[Opening DATASET EXCERPTS section]
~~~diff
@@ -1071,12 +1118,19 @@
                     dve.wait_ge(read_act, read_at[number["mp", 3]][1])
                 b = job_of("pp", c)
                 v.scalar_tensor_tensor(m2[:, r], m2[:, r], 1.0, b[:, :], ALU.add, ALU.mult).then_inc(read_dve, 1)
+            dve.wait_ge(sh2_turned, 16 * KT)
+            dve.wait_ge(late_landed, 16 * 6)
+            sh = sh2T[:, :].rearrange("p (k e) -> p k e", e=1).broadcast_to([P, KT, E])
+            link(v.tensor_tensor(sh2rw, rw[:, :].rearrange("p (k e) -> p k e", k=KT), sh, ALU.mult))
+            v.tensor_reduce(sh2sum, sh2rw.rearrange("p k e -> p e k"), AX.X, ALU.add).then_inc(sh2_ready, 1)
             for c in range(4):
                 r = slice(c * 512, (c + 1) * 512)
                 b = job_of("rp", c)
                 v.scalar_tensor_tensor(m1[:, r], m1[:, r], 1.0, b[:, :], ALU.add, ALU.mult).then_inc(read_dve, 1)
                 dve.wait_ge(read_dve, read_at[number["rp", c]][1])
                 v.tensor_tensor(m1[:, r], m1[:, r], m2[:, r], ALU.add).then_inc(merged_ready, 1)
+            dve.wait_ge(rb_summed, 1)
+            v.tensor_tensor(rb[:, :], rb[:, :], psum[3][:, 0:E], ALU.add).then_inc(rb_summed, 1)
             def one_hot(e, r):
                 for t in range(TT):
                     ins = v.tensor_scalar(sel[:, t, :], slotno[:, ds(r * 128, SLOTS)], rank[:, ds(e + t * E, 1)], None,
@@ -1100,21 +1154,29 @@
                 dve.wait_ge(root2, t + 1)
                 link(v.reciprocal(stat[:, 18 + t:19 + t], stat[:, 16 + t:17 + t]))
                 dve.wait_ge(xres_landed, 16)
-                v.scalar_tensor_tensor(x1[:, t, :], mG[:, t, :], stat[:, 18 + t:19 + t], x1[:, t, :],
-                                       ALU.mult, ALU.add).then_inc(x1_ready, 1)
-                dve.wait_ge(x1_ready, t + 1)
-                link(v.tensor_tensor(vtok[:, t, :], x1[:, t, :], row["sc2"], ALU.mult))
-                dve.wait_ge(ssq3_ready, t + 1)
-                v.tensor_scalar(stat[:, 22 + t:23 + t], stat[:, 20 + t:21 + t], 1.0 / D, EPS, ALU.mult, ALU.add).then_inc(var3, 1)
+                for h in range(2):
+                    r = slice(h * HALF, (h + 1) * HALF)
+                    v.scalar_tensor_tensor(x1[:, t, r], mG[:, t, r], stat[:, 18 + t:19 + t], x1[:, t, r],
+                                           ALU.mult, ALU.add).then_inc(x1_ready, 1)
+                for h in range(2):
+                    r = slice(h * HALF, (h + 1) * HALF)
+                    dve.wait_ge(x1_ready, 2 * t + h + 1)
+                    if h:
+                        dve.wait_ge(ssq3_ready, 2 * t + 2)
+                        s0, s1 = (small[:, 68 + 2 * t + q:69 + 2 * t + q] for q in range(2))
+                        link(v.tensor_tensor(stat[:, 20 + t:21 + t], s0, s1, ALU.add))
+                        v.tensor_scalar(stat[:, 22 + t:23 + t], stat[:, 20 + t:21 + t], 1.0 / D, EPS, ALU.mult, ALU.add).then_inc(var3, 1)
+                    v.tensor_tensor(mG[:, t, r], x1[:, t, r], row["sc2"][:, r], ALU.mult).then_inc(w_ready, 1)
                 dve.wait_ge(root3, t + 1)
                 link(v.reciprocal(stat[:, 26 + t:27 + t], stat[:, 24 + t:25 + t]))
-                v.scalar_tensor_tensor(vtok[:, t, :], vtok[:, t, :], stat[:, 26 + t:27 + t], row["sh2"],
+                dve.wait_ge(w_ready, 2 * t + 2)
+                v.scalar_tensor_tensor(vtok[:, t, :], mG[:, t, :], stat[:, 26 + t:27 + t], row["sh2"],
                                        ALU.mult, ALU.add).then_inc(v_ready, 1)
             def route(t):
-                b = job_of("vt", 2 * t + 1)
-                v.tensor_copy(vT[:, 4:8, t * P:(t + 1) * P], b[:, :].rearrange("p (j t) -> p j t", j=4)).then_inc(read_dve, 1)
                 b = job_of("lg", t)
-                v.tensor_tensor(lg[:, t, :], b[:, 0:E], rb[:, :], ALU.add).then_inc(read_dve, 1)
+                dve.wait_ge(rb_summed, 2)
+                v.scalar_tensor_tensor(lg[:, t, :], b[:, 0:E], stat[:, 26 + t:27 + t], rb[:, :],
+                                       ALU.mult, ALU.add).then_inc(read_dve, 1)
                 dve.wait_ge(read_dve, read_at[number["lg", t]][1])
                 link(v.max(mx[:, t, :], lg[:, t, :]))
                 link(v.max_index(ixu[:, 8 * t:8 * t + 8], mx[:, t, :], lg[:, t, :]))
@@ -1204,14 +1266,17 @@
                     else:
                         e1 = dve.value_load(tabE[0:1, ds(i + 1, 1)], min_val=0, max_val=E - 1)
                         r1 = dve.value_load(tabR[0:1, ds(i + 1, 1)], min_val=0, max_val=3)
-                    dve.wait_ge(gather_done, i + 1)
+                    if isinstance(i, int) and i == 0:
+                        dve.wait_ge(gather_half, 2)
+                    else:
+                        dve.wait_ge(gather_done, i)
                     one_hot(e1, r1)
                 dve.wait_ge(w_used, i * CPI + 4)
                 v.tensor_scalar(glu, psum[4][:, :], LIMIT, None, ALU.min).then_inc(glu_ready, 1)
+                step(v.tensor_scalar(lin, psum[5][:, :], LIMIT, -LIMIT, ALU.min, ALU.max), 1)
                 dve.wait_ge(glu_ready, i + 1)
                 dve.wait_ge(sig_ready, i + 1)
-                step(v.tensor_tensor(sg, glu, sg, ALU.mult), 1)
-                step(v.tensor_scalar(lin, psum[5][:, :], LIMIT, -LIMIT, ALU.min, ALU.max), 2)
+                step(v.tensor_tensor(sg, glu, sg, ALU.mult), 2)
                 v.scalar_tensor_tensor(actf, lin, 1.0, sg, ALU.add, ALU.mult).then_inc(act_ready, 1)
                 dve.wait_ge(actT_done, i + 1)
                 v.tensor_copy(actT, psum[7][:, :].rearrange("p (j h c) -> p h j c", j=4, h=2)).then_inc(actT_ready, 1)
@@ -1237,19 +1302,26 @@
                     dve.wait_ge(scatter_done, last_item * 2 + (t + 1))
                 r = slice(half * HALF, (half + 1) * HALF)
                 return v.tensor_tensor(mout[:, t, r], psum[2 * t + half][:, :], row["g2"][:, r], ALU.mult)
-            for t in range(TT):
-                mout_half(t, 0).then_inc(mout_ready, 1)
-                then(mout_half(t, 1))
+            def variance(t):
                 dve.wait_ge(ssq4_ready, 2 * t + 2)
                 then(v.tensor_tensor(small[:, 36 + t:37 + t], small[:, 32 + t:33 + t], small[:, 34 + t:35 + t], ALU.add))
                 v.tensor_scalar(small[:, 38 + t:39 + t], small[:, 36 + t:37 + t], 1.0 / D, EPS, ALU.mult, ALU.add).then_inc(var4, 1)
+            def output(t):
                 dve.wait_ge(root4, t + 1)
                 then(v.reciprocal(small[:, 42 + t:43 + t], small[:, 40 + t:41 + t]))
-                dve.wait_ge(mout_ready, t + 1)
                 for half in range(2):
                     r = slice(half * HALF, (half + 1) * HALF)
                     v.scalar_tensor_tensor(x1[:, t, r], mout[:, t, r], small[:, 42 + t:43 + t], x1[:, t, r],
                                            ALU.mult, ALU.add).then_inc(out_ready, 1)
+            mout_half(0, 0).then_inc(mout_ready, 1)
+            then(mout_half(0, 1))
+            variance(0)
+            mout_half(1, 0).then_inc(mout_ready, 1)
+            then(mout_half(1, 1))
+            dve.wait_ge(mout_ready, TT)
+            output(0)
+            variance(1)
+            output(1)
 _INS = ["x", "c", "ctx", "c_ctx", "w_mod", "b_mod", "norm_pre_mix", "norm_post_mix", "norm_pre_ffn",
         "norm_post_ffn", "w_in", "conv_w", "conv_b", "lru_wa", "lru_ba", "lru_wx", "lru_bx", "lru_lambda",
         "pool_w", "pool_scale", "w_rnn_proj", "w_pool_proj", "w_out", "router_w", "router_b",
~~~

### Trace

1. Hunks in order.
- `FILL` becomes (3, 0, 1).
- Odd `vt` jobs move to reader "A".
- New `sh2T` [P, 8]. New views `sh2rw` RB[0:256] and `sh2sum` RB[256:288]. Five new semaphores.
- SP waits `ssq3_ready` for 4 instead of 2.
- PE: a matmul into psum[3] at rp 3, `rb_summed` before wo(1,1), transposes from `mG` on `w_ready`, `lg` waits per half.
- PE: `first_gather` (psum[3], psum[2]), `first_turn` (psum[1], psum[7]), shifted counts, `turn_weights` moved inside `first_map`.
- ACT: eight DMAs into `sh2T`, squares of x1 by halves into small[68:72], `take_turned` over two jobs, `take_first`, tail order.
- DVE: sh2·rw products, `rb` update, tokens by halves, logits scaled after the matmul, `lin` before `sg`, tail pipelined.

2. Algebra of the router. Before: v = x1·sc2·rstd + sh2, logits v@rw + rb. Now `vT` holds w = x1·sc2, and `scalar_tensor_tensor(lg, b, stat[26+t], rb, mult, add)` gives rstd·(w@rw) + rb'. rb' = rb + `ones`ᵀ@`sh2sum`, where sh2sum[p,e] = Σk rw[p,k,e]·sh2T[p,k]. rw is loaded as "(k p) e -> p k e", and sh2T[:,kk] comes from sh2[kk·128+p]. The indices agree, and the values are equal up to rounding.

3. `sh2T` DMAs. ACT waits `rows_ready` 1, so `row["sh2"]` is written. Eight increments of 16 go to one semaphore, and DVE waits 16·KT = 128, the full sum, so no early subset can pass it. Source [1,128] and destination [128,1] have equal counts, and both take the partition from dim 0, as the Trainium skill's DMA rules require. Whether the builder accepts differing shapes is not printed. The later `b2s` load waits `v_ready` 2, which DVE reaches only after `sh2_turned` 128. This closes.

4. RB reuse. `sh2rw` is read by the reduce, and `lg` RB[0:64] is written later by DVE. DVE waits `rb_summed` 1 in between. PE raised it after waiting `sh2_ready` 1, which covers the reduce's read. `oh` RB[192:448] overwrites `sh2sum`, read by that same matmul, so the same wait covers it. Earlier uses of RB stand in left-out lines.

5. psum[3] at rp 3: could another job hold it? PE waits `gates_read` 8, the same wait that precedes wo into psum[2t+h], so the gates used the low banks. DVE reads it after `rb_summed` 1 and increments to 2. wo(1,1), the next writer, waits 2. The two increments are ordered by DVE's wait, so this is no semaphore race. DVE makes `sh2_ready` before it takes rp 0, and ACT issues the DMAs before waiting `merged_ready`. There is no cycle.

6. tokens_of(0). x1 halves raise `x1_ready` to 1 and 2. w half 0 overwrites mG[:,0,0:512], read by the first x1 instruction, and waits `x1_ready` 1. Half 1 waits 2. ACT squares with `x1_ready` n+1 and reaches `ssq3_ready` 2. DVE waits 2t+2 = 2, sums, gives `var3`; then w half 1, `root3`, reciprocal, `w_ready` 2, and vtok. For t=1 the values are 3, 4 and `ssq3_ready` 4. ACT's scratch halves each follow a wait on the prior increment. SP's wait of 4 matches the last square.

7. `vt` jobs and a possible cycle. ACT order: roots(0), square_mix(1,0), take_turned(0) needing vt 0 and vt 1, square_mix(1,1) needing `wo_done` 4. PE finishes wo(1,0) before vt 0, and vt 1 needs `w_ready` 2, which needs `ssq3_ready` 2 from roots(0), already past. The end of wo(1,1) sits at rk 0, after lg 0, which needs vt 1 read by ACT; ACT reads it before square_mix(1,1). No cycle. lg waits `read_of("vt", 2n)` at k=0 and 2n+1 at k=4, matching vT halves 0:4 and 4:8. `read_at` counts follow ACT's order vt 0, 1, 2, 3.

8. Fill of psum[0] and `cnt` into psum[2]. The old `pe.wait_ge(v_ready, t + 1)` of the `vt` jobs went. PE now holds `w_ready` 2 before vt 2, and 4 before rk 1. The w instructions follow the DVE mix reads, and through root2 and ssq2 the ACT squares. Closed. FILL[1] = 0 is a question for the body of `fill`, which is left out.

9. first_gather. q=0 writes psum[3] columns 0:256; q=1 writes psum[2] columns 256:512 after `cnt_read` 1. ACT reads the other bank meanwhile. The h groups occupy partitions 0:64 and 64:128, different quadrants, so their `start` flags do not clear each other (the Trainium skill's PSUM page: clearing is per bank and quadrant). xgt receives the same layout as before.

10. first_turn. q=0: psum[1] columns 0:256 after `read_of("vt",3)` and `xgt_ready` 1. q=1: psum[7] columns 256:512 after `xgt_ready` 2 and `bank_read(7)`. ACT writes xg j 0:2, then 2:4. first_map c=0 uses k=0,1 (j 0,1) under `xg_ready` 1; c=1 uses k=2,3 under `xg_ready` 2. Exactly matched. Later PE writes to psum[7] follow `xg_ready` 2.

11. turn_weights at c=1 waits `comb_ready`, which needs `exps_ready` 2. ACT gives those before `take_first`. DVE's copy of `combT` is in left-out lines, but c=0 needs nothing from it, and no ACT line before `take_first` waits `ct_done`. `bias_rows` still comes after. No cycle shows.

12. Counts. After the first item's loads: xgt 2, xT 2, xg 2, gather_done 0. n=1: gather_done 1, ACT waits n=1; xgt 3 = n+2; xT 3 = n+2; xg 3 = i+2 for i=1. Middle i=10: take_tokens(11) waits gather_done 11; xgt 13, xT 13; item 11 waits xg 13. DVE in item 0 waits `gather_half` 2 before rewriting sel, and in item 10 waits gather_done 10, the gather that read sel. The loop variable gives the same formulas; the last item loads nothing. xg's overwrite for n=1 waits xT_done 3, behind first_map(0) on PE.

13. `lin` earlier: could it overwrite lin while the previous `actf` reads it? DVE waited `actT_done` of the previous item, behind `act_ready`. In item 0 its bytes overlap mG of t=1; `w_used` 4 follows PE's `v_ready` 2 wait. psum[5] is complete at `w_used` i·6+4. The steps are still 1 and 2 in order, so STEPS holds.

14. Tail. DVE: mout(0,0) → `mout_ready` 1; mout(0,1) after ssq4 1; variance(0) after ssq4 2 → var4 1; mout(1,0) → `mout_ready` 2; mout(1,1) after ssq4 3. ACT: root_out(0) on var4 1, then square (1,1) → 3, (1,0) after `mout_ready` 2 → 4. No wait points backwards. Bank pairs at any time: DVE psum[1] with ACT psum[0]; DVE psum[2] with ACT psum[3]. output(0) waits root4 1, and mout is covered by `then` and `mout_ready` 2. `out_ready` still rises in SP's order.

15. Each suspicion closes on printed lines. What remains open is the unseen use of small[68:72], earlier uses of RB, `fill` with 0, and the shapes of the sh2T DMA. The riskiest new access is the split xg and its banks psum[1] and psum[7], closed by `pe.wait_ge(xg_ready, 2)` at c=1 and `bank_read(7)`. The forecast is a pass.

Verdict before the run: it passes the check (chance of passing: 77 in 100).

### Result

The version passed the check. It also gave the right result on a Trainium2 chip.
[Closing DATASET EXCERPTS section]
- **WORK INSTRUCTION**: In the listing above, find the line containing "- PE: a matmul" and the line containing "- DVE: sh2·rw", then retype both and every line between them exactly, with nothing else.

- **SOLUTION TO THIS EXERCISE**:
- PE: a matmul into psum[3] at rp 3, `rb_summed` before wo(1,1), transposes from `mG` on `w_ready`, `lg` waits per half.
- PE: `first_gather` (psum[3], psum[2]), `first_turn` (psum[1], psum[7]), shifted counts, `turn_weights` moved inside `first_map`.
- ACT: eight DMAs into `sh2T`, squares of x1 by halves into small[68:72], `take_turned` over two jobs, `take_first`, tail order.
- DVE: sh2·rw products, `rb` update, tokens by halves, logits scaled after the matmul, `lin` before `sg`, tail pipelined.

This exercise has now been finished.